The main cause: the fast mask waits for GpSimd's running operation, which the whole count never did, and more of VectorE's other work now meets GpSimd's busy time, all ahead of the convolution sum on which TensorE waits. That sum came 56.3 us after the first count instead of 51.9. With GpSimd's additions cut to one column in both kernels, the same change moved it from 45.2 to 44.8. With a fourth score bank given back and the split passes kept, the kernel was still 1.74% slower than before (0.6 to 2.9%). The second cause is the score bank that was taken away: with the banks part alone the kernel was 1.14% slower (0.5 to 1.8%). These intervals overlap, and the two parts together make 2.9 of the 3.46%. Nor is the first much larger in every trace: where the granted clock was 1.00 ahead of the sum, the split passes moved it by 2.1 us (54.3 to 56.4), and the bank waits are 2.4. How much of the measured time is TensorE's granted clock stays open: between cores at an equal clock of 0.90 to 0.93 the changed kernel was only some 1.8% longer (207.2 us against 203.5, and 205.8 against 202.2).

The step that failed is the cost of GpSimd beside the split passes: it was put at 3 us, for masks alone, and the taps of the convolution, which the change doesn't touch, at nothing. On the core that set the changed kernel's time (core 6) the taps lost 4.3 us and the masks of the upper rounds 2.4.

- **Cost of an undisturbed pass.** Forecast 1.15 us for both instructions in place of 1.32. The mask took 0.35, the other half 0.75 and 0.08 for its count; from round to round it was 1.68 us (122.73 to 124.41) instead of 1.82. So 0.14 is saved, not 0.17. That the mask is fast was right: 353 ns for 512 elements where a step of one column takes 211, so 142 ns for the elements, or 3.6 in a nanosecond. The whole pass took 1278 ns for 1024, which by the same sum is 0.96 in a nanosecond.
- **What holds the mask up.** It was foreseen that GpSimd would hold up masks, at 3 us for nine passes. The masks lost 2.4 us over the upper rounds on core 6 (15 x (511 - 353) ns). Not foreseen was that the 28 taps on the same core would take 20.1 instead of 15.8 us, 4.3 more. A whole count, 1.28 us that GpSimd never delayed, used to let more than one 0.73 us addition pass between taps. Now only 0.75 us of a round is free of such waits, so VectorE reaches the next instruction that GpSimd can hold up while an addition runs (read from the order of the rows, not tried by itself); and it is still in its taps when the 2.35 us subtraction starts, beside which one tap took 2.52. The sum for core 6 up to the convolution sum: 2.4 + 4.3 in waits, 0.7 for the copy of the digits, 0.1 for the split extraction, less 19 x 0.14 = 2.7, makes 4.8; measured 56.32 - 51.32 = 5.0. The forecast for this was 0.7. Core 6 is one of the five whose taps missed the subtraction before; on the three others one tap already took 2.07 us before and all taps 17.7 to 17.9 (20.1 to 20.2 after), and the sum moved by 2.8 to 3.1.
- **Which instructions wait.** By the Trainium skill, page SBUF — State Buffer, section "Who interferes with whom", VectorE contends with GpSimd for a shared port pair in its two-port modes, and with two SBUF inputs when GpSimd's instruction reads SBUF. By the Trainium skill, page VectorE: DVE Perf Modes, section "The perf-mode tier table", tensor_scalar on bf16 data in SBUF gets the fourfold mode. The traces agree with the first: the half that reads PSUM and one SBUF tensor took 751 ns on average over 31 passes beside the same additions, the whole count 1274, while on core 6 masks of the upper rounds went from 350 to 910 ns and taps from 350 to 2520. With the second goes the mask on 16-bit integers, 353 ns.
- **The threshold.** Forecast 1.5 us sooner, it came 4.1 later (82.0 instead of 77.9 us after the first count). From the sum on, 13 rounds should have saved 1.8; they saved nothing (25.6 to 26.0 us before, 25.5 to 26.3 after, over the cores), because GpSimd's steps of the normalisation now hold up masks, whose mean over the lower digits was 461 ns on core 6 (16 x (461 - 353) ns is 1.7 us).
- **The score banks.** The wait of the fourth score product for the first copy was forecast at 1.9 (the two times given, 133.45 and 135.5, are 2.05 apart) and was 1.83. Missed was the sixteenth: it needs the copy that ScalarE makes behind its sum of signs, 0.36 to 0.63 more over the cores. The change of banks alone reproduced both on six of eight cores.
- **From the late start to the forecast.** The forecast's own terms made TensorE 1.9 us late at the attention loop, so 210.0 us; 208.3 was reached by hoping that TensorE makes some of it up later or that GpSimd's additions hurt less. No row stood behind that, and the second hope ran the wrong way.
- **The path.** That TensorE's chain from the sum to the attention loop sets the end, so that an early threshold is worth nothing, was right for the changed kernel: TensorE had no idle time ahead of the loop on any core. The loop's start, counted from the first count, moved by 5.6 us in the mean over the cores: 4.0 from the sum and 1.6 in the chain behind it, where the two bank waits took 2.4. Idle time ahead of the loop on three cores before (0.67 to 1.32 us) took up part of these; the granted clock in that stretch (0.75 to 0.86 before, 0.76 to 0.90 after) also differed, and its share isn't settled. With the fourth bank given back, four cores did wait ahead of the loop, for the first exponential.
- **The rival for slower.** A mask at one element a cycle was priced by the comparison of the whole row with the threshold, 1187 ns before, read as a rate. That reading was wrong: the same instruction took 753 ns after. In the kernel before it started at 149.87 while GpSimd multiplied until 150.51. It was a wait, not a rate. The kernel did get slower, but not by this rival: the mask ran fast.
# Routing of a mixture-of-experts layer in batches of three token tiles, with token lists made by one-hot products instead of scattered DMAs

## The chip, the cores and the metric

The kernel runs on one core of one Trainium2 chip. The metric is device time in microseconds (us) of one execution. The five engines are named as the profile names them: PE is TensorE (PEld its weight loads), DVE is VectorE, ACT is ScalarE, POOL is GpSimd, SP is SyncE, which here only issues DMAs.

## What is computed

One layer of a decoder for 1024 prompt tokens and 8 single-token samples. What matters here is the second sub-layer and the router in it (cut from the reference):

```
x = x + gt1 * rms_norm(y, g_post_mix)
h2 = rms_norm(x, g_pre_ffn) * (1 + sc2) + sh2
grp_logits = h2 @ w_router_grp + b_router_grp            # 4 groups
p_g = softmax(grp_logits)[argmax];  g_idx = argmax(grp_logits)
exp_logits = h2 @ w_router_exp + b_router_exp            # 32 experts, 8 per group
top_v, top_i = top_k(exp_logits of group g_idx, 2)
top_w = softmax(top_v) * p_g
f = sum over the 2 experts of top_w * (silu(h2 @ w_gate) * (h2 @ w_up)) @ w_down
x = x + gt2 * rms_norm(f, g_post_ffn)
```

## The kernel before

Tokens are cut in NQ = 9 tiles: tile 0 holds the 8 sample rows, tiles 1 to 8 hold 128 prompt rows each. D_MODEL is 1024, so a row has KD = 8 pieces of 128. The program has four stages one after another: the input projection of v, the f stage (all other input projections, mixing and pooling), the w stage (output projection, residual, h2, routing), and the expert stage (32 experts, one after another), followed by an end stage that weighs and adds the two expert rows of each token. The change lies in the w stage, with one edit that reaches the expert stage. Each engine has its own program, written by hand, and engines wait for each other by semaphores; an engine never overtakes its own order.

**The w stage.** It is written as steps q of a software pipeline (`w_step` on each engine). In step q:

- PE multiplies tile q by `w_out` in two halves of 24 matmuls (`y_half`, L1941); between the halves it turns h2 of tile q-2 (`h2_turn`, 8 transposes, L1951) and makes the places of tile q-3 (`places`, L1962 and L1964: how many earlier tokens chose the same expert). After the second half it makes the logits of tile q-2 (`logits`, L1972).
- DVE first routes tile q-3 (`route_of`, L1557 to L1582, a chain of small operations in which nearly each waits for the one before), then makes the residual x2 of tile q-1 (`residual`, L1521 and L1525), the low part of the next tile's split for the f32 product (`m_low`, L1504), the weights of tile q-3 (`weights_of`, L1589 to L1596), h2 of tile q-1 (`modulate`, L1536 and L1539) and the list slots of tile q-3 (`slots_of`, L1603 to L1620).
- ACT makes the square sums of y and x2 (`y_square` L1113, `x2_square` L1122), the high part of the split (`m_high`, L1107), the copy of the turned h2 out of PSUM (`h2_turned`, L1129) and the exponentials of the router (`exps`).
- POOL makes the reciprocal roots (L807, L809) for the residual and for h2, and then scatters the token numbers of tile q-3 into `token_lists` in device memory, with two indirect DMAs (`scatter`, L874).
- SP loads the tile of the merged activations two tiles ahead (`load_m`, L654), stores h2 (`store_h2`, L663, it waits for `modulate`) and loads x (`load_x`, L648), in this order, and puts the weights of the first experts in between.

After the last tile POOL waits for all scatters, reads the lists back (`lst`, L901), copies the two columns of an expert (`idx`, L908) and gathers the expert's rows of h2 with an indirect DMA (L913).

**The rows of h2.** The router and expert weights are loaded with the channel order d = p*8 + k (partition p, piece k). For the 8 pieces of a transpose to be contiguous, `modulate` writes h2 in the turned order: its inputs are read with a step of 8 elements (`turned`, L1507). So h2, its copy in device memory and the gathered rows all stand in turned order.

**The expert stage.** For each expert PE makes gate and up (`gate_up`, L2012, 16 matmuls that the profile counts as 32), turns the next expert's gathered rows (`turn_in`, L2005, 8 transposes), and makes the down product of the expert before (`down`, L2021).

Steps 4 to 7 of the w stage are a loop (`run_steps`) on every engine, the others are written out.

== Task instructions ==
What you give back should be exactly the lines of the data above from the line with "## The chip, the cores and the metric" through the line with "## The kernel before", both of those included, and nothing more.

== Response for this exercise ==
## The chip, the cores and the metric

The kernel runs on one core of one Trainium2 chip. The metric is device time in microseconds (us) of one execution. The five engines are named as the profile names them: PE is TensorE (PEld its weight loads), DVE is VectorE, ACT is ScalarE, POOL is GpSimd, SP is SyncE, which here only issues DMAs.

## What is computed

One layer of a decoder for 1024 prompt tokens and 8 single-token samples. What matters here is the second sub-layer and the router in it (cut from the reference):

```
x = x + gt1 * rms_norm(y, g_post_mix)
h2 = rms_norm(x, g_pre_ffn) * (1 + sc2) + sh2
grp_logits = h2 @ w_router_grp + b_router_grp            # 4 groups
p_g = softmax(grp_logits)[argmax];  g_idx = argmax(grp_logits)
exp_logits = h2 @ w_router_exp + b_router_exp            # 32 experts, 8 per group
top_v, top_i = top_k(exp_logits of group g_idx, 2)
top_w = softmax(top_v) * p_g
f = sum over the 2 experts of top_w * (silu(h2 @ w_gate) * (h2 @ w_up)) @ w_down
x = x + gt2 * rms_norm(f, g_post_ffn)
```

## The kernel before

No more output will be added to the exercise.